== Input material

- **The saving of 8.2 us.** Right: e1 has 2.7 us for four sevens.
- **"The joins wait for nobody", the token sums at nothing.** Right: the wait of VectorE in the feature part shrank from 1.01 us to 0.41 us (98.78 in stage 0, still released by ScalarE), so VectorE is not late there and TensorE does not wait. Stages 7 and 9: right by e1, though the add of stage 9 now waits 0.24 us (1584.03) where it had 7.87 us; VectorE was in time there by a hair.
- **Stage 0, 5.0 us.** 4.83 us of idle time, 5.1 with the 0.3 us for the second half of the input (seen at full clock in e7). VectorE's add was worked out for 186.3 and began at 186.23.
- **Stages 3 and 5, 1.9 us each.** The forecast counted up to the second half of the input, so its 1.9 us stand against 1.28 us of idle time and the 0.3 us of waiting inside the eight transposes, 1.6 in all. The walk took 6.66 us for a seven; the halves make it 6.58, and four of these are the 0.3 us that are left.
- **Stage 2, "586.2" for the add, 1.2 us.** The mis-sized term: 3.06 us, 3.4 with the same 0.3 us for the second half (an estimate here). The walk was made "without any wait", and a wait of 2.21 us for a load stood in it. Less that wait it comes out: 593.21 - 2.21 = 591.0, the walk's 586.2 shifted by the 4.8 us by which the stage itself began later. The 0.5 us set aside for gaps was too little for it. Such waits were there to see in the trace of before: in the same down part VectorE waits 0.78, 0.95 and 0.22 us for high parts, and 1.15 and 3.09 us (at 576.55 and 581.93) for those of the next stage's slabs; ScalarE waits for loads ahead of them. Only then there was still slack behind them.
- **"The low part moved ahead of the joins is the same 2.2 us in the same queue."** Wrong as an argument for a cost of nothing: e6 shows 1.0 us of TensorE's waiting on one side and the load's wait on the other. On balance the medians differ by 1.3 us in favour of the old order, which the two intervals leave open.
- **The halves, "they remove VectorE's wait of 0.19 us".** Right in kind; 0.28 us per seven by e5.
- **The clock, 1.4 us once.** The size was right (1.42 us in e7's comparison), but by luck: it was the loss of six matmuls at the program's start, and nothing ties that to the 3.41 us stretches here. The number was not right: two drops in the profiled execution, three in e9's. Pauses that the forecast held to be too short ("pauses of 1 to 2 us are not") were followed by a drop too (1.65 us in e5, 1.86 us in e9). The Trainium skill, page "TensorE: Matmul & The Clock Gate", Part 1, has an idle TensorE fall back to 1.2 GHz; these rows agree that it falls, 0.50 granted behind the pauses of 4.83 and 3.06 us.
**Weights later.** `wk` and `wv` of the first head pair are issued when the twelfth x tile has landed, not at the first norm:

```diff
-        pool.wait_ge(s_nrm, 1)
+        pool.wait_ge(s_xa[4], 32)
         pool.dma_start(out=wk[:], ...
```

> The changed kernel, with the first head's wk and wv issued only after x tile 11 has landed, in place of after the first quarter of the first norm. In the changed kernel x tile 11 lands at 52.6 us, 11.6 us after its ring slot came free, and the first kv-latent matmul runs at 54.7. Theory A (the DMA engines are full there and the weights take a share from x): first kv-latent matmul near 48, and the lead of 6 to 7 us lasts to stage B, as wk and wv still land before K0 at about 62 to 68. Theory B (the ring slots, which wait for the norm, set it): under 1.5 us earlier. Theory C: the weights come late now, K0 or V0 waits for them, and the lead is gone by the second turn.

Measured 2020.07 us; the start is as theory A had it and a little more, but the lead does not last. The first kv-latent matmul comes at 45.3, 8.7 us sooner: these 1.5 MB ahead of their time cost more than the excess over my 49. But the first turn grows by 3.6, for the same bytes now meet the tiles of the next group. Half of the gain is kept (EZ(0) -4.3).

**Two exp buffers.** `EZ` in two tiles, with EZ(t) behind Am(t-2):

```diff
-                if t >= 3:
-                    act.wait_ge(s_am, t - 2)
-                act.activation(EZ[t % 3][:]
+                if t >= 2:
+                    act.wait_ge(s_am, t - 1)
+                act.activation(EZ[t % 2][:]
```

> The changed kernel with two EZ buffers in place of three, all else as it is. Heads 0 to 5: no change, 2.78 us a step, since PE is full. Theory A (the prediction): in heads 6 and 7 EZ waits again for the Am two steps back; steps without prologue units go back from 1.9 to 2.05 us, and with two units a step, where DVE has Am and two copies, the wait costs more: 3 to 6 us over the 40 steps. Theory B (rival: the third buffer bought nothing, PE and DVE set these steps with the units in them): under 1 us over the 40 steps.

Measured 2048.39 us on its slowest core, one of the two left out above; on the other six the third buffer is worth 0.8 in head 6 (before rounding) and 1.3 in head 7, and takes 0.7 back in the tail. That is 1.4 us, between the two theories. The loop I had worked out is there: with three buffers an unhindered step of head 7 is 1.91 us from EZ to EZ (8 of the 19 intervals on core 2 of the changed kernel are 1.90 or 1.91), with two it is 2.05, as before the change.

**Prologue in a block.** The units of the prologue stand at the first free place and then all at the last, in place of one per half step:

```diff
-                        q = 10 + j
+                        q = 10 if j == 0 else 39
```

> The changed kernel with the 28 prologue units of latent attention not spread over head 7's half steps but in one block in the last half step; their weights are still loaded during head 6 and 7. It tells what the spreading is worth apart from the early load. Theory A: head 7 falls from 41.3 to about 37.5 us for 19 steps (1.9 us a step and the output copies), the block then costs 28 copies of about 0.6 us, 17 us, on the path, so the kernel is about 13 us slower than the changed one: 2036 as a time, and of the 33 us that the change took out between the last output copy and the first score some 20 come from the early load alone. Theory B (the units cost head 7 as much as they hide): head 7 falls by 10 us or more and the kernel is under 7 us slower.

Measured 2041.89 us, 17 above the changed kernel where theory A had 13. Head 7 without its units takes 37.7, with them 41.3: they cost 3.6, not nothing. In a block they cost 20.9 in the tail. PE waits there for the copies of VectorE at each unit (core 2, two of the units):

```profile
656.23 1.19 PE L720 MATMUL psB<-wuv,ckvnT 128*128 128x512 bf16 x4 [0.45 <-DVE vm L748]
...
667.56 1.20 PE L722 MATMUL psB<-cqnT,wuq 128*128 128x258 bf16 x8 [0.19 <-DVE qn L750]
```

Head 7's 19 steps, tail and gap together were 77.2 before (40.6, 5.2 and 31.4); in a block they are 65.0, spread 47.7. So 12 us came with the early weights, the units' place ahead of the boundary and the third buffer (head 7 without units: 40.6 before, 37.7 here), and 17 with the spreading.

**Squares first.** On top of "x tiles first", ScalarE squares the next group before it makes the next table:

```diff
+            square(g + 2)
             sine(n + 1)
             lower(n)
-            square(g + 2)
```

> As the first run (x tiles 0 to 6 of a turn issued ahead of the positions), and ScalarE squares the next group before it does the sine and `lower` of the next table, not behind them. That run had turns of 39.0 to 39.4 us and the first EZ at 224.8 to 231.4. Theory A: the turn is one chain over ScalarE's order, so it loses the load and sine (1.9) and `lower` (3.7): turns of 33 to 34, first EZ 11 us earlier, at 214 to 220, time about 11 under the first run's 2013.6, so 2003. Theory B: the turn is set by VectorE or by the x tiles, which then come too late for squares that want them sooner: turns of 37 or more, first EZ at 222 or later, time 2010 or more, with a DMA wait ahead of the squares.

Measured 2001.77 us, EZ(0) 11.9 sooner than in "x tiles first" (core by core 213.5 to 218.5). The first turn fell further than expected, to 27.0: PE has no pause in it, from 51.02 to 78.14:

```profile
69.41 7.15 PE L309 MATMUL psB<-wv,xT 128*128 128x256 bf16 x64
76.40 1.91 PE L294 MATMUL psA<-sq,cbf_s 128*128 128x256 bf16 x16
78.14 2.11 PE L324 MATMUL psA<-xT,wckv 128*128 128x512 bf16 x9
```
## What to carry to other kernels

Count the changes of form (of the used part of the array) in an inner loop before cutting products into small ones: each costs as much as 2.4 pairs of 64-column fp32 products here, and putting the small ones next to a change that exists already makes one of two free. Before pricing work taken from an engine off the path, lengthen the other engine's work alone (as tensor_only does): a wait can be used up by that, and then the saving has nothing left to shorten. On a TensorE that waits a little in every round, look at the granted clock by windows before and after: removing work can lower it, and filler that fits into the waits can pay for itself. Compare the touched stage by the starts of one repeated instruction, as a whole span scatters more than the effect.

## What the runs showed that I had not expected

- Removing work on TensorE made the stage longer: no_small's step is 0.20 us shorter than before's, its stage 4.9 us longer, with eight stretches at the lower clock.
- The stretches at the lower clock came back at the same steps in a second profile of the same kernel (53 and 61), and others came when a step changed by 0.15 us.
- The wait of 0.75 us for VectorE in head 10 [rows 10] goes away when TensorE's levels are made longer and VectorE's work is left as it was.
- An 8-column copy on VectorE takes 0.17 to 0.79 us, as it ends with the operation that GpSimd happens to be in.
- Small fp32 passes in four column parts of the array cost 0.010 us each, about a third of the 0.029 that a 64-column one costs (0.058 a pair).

====

**About this task**:
If a line in the records above contains "lead", copy that line.

**Solution to this task**:
> The changed kernel, with the first head's wk and wv issued only after x tile 11 has landed, in place of after the first quarter of the first norm. In the changed kernel x tile 11 lands at 52.6 us, 11.6 us after its ring slot came free, and the first kv-latent matmul runs at 54.7. Theory A (the DMA engines are full there and the weights take a share from x): first kv-latent matmul near 48, and the lead of 6 to 7 us lasts to stage B, as wk and wv still land before K0 at about 62 to 68. Theory B (the ring slots, which wait for the norm, set it): under 1.5 us earlier. Theory C: the weights come late now, K0 or V0 waits for them, and the lead is gone by the second turn.
Measured 2020.07 us; the start is as theory A had it and a little more, but the lead does not last. The first kv-latent matmul comes at 45.3, 8.7 us sooner: these 1.5 MB ahead of their time cost more than the excess over my 49. But the first turn grows by 3.6, for the same bytes now meet the tiles of the next group. Half of the gain is kept (EZ(0) -4.3).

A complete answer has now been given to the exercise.